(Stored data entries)

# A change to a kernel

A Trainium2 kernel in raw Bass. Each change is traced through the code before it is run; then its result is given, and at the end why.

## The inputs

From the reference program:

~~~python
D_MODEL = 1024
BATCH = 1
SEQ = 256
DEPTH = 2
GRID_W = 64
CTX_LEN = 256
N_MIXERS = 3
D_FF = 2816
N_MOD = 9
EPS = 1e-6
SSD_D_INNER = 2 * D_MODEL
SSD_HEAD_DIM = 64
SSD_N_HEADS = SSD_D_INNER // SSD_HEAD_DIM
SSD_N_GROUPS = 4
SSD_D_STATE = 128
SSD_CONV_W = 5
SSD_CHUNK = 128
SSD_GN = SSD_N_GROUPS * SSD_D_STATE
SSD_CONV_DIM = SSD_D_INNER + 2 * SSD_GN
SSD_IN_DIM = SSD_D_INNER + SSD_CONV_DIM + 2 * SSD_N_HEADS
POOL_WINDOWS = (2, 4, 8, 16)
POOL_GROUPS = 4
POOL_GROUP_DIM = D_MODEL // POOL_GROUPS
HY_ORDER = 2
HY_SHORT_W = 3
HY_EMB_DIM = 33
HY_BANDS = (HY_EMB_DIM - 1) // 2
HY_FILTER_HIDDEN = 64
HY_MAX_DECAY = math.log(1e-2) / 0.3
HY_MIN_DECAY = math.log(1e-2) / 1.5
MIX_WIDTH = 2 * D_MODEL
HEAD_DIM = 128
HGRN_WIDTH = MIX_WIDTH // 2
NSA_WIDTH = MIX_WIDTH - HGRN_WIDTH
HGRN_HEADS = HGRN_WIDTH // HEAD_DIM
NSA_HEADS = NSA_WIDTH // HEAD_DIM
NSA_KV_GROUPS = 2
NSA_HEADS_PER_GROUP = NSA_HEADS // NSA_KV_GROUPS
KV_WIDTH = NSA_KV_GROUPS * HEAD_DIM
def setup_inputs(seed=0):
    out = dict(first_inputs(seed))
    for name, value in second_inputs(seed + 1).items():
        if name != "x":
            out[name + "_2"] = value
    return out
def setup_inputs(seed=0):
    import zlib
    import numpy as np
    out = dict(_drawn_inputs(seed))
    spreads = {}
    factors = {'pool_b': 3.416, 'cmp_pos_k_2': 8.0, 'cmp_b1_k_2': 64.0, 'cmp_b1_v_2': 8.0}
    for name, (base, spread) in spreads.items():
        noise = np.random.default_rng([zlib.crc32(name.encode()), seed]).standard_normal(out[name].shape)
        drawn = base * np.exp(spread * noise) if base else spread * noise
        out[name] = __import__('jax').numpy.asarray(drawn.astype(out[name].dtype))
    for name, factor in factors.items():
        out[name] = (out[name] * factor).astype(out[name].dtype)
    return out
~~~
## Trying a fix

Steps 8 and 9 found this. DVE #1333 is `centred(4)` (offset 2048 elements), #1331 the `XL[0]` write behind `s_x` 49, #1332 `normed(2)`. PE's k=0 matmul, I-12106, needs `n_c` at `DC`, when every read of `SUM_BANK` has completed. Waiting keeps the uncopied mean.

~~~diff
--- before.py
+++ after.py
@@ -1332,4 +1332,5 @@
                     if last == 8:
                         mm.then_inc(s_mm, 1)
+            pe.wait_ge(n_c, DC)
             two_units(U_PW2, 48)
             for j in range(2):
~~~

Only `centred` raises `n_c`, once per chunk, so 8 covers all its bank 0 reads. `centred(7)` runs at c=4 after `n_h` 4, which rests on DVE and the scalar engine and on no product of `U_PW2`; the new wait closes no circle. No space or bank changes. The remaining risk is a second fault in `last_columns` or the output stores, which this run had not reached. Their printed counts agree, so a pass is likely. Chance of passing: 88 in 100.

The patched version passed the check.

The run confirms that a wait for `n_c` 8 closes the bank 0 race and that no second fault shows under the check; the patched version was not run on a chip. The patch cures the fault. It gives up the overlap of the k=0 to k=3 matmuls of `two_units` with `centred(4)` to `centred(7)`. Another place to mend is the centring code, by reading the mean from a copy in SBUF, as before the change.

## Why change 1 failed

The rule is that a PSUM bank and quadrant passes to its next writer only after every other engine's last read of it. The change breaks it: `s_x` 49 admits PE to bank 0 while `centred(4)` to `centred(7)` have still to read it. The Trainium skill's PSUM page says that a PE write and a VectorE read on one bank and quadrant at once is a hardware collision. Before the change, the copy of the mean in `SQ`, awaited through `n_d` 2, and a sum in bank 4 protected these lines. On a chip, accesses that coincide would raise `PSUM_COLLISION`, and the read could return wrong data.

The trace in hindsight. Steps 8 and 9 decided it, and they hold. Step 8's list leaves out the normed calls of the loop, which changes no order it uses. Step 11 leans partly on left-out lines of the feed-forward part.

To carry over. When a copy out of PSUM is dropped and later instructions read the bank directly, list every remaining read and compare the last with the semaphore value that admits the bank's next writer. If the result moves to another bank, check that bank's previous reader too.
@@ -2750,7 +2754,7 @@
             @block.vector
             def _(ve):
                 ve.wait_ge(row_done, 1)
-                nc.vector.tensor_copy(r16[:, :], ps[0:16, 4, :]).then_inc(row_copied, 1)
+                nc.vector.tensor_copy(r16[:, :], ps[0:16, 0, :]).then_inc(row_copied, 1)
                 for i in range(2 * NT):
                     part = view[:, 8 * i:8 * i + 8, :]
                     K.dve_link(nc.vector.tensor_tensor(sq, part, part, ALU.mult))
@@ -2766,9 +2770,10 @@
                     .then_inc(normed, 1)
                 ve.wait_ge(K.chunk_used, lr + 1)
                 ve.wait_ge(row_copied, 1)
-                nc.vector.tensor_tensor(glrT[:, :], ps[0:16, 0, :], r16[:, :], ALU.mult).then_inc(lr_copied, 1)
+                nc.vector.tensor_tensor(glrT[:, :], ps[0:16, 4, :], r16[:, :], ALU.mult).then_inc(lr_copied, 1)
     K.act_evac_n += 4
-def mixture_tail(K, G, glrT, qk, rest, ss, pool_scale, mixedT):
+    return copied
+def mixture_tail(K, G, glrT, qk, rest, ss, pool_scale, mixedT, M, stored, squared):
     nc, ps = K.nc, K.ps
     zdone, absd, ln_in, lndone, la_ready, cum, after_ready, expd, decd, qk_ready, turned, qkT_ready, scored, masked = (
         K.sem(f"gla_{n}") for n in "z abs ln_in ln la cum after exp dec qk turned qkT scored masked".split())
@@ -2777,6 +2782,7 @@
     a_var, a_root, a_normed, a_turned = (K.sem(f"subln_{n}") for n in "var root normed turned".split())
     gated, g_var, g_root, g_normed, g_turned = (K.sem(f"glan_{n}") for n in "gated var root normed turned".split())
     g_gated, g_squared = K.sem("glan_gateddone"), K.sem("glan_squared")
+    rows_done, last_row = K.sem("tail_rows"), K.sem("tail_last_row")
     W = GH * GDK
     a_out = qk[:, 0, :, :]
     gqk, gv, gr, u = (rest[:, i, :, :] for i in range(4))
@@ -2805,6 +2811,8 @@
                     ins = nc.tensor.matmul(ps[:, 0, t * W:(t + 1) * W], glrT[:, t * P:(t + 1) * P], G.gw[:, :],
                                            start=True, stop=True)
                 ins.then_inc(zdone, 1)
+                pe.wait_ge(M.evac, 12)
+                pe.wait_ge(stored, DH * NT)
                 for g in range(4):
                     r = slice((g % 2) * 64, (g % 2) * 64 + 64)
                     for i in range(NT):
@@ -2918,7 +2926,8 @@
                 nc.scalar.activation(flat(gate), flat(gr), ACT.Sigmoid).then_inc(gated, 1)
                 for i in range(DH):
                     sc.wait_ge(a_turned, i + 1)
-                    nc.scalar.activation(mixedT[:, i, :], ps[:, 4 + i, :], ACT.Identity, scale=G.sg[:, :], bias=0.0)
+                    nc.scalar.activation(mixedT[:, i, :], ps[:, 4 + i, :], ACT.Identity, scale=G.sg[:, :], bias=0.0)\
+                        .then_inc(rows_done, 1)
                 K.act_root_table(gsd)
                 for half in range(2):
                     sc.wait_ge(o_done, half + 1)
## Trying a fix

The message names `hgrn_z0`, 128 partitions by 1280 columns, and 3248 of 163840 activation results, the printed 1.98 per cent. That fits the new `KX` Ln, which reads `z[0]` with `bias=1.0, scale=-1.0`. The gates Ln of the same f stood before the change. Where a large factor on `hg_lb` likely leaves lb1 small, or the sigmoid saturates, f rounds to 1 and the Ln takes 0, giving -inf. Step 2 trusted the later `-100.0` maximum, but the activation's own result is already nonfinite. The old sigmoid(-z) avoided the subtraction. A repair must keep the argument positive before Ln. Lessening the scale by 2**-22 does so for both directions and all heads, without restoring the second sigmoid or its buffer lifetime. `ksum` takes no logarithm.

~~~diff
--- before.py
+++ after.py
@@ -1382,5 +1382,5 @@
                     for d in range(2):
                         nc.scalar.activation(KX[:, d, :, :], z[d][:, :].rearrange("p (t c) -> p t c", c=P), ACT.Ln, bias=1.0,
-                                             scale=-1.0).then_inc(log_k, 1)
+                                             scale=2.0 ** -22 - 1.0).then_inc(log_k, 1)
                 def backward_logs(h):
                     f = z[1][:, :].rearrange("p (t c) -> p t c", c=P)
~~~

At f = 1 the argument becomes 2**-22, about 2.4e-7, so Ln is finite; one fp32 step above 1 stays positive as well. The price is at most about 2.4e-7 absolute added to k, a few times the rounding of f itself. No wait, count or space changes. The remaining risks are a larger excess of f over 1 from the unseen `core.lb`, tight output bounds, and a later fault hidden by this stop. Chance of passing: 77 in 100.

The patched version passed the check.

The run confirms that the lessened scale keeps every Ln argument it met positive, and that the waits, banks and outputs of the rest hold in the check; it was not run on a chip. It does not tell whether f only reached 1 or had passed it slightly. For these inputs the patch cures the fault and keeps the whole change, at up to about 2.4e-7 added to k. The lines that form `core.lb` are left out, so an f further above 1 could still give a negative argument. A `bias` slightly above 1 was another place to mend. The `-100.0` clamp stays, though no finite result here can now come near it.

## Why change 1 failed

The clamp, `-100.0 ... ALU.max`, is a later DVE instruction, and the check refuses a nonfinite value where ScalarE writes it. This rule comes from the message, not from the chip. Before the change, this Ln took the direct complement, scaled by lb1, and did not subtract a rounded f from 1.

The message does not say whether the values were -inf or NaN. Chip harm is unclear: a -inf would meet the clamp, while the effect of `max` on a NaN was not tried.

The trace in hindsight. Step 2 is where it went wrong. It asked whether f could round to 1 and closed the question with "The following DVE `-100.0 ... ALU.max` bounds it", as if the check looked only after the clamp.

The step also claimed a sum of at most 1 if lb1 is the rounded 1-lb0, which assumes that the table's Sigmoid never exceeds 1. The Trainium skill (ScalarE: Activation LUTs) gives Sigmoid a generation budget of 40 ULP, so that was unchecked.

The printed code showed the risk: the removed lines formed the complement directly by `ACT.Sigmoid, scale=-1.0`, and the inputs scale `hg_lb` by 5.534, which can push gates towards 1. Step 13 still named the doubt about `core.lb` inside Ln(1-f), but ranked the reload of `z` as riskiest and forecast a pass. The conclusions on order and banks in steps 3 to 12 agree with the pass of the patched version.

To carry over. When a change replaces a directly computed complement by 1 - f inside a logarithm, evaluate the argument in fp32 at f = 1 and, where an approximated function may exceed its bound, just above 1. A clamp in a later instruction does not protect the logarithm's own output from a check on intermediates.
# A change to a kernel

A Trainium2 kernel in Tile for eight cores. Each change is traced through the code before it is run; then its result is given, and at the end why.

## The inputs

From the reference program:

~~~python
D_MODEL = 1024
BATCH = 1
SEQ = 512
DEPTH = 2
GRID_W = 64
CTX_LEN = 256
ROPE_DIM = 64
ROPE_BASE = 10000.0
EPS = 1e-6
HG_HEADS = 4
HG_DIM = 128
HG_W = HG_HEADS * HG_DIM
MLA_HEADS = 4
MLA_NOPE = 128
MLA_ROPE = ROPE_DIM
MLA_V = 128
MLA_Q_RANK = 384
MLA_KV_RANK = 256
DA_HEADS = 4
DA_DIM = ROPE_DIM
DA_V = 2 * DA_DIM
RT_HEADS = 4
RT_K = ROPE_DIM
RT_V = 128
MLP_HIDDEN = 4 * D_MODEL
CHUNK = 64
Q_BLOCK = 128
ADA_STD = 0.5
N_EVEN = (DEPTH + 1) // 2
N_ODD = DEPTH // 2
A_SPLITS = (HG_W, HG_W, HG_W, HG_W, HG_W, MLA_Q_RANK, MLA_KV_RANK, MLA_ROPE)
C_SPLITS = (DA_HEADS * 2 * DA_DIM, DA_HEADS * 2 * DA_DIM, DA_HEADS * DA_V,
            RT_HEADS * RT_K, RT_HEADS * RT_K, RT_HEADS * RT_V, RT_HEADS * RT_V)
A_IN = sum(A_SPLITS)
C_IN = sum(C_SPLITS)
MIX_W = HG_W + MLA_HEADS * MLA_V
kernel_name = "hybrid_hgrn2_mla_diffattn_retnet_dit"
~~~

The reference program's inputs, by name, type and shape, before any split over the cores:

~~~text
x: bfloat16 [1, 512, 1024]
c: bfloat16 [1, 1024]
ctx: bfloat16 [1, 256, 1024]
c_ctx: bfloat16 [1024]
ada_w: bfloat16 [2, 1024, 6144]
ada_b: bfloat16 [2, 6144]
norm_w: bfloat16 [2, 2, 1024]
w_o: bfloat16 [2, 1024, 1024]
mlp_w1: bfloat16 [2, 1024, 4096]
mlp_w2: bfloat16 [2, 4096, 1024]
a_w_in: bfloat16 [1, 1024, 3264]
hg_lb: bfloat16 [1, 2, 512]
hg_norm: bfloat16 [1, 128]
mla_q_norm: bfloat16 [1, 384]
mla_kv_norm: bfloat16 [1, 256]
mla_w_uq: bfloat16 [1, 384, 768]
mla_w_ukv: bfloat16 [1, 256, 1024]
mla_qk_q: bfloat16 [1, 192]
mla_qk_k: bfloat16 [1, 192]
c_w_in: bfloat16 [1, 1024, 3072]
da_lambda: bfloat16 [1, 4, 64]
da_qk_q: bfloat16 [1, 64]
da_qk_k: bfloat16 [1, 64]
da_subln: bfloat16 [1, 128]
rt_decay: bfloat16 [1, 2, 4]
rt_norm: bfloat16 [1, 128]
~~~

What this task involves: Among the lines above, find those with the word "complement" and list them.

Task response:
The clamp, `-100.0 ... ALU.max`, is a later DVE instruction, and the check refuses a nonfinite value where ScalarE writes it. This rule comes from the message, not from the chip. Before the change, this Ln took the direct complement, scaled by lb1, and did not subtract a rounded f from 1.
The printed code showed the risk: the removed lines formed the complement directly by `ACT.Sigmoid, scale=-1.0`, and the inputs scale `hg_lb` by 5.534, which can push gates towards 1. Step 13 still named the doubt about `core.lb` inside Ln(1-f), but ranked the reload of `z` as riskiest and forecast a pass. The conclusions on order and banks in steps 3 to 12 agree with the pass of the patched version.
To carry over. When a change replaces a directly computed complement by 1 - f inside a logarithm, evaluate the argument in fp32 at f = 1 and, where an approximated function may exceed its bound, just above 1. A clamp in a later instruction does not protect the logarithm's own output from a check on intermediates.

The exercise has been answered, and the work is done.